Copy the complete listing that follows, letter for letter.

[[ Dataset excerpts, beginning ]]

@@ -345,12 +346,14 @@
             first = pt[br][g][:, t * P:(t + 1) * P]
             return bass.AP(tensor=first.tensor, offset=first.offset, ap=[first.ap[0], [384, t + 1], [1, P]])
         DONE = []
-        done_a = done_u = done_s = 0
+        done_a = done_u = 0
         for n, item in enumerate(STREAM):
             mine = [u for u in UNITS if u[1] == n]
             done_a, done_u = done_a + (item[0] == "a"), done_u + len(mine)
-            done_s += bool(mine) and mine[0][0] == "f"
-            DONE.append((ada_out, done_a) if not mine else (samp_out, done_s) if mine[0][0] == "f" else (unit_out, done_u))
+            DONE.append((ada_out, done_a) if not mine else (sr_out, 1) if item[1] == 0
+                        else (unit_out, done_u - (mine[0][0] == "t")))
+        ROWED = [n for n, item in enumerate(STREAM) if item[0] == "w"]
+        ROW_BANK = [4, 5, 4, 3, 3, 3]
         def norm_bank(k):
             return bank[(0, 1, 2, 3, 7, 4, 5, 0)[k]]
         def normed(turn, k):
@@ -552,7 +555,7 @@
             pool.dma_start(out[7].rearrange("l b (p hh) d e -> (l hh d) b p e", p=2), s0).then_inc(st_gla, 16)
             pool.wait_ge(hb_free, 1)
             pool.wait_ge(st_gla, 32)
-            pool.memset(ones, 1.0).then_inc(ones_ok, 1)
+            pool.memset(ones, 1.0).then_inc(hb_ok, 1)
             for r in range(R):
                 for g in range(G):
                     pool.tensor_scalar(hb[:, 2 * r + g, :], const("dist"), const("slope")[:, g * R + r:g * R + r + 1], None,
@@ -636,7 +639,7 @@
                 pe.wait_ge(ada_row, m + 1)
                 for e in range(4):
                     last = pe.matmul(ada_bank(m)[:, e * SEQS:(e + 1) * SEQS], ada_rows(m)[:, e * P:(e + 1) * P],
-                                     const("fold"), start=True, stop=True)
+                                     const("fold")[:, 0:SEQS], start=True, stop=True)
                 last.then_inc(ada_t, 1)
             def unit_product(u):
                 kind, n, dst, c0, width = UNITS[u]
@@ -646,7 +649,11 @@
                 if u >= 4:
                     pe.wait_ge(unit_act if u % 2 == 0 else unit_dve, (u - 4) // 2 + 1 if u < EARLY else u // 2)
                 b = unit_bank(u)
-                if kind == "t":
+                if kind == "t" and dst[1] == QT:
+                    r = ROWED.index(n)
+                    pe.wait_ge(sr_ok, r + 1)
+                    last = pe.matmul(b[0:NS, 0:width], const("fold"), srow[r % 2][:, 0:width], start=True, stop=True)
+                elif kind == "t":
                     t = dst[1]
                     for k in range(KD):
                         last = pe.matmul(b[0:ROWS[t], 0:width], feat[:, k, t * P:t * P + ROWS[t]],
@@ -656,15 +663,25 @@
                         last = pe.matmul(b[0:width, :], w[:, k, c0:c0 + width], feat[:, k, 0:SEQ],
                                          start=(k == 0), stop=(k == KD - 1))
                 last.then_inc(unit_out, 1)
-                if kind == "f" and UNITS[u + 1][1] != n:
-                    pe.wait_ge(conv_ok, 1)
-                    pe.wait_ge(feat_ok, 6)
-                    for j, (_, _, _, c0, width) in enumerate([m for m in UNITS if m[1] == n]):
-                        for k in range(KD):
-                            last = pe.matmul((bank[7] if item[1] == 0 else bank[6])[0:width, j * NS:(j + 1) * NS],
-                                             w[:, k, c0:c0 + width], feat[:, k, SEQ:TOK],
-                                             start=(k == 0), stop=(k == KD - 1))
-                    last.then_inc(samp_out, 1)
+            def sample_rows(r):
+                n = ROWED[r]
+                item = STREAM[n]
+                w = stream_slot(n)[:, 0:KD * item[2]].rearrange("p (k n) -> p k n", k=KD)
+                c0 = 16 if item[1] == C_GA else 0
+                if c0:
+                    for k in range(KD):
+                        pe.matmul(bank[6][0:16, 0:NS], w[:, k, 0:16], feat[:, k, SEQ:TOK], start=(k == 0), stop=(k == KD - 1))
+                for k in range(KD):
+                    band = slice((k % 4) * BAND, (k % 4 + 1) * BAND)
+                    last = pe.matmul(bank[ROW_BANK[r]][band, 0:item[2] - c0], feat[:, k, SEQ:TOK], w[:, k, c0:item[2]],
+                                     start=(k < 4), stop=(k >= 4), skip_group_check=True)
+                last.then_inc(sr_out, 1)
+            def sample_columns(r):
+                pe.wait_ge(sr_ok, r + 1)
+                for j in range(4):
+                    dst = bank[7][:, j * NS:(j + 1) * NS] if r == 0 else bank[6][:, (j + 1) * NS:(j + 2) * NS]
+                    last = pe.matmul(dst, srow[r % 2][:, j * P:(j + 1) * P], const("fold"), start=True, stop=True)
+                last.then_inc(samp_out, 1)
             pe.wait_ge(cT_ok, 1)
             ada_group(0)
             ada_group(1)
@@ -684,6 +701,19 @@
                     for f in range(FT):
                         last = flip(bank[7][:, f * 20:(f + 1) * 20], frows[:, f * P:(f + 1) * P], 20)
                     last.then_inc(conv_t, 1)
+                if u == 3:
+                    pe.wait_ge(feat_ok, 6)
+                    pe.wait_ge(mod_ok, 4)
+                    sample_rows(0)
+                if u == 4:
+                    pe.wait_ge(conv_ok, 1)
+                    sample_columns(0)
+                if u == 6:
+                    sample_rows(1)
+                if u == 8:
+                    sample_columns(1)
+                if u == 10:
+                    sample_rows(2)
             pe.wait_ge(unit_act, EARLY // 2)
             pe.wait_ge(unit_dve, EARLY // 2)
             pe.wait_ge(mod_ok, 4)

[[ Dataset excerpts, end ]]

## The answer
@@ -345,12 +346,14 @@
             first = pt[br][g][:, t * P:(t + 1) * P]
             return bass.AP(tensor=first.tensor, offset=first.offset, ap=[first.ap[0], [384, t + 1], [1, P]])
         DONE = []
-        done_a = done_u = done_s = 0
+        done_a = done_u = 0
         for n, item in enumerate(STREAM):
             mine = [u for u in UNITS if u[1] == n]
             done_a, done_u = done_a + (item[0] == "a"), done_u + len(mine)
-            done_s += bool(mine) and mine[0][0] == "f"
-            DONE.append((ada_out, done_a) if not mine else (samp_out, done_s) if mine[0][0] == "f" else (unit_out, done_u))
+            DONE.append((ada_out, done_a) if not mine else (sr_out, 1) if item[1] == 0
+                        else (unit_out, done_u - (mine[0][0] == "t")))
+        ROWED = [n for n, item in enumerate(STREAM) if item[0] == "w"]
+        ROW_BANK = [4, 5, 4, 3, 3, 3]
         def norm_bank(k):
             return bank[(0, 1, 2, 3, 7, 4, 5, 0)[k]]
         def normed(turn, k):
@@ -552,7 +555,7 @@
             pool.dma_start(out[7].rearrange("l b (p hh) d e -> (l hh d) b p e", p=2), s0).then_inc(st_gla, 16)
             pool.wait_ge(hb_free, 1)
             pool.wait_ge(st_gla, 32)
-            pool.memset(ones, 1.0).then_inc(ones_ok, 1)
+            pool.memset(ones, 1.0).then_inc(hb_ok, 1)
             for r in range(R):
                 for g in range(G):
                     pool.tensor_scalar(hb[:, 2 * r + g, :], const("dist"), const("slope")[:, g * R + r:g * R + r + 1], None,
@@ -636,7 +639,7 @@
                 pe.wait_ge(ada_row, m + 1)
                 for e in range(4):
                     last = pe.matmul(ada_bank(m)[:, e * SEQS:(e + 1) * SEQS], ada_rows(m)[:, e * P:(e + 1) * P],
-                                     const("fold"), start=True, stop=True)
+                                     const("fold")[:, 0:SEQS], start=True, stop=True)
                 last.then_inc(ada_t, 1)
             def unit_product(u):
                 kind, n, dst, c0, width = UNITS[u]
@@ -646,7 +649,11 @@
                 if u >= 4:
                     pe.wait_ge(unit_act if u % 2 == 0 else unit_dve, (u - 4) // 2 + 1 if u < EARLY else u // 2)
                 b = unit_bank(u)
-                if kind == "t":
+                if kind == "t" and dst[1] == QT:
+                    r = ROWED.index(n)
+                    pe.wait_ge(sr_ok, r + 1)
+                    last = pe.matmul(b[0:NS, 0:width], const("fold"), srow[r % 2][:, 0:width], start=True, stop=True)
+                elif kind == "t":
                     t = dst[1]
                     for k in range(KD):
                         last = pe.matmul(b[0:ROWS[t], 0:width], feat[:, k, t * P:t * P + ROWS[t]],
@@ -656,15 +663,25 @@
                         last = pe.matmul(b[0:width, :], w[:, k, c0:c0 + width], feat[:, k, 0:SEQ],
                                          start=(k == 0), stop=(k == KD - 1))
                 last.then_inc(unit_out, 1)
-                if kind == "f" and UNITS[u + 1][1] != n:
-                    pe.wait_ge(conv_ok, 1)
-                    pe.wait_ge(feat_ok, 6)
-                    for j, (_, _, _, c0, width) in enumerate([m for m in UNITS if m[1] == n]):
-                        for k in range(KD):
-                            last = pe.matmul((bank[7] if item[1] == 0 else bank[6])[0:width, j * NS:(j + 1) * NS],
-                                             w[:, k, c0:c0 + width], feat[:, k, SEQ:TOK],
-                                             start=(k == 0), stop=(k == KD - 1))
-                    last.then_inc(samp_out, 1)
+            def sample_rows(r):
+                n = ROWED[r]
+                item = STREAM[n]
+                w = stream_slot(n)[:, 0:KD * item[2]].rearrange("p (k n) -> p k n", k=KD)
+                c0 = 16 if item[1] == C_GA else 0
+                if c0:
+                    for k in range(KD):
+                        pe.matmul(bank[6][0:16, 0:NS], w[:, k, 0:16], feat[:, k, SEQ:TOK], start=(k == 0), stop=(k == KD - 1))
+                for k in range(KD):
+                    band = slice((k % 4) * BAND, (k % 4 + 1) * BAND)
+                    last = pe.matmul(bank[ROW_BANK[r]][band, 0:item[2] - c0], feat[:, k, SEQ:TOK], w[:, k, c0:item[2]],
+                                     start=(k < 4), stop=(k >= 4), skip_group_check=True)
+                last.then_inc(sr_out, 1)
+            def sample_columns(r):
+                pe.wait_ge(sr_ok, r + 1)
+                for j in range(4):
+                    dst = bank[7][:, j * NS:(j + 1) * NS] if r == 0 else bank[6][:, (j + 1) * NS:(j + 2) * NS]
+                    last = pe.matmul(dst, srow[r % 2][:, j * P:(j + 1) * P], const("fold"), start=True, stop=True)
+                last.then_inc(samp_out, 1)
             pe.wait_ge(cT_ok, 1)
             ada_group(0)
             ada_group(1)
@@ -684,6 +701,19 @@
                     for f in range(FT):
                         last = flip(bank[7][:, f * 20:(f + 1) * 20], frows[:, f * P:(f + 1) * P], 20)
                     last.then_inc(conv_t, 1)
+                if u == 3:
+                    pe.wait_ge(feat_ok, 6)
+                    pe.wait_ge(mod_ok, 4)
+                    sample_rows(0)
+                if u == 4:
+                    pe.wait_ge(conv_ok, 1)
+                    sample_columns(0)
+                if u == 6:
+                    sample_rows(1)
+                if u == 8:
+                    sample_columns(1)
+                if u == 10:
+                    sample_rows(2)
             pe.wait_ge(unit_act, EARLY // 2)
             pe.wait_ge(unit_dve, EARLY // 2)
             pe.wait_ge(mod_ok, 4)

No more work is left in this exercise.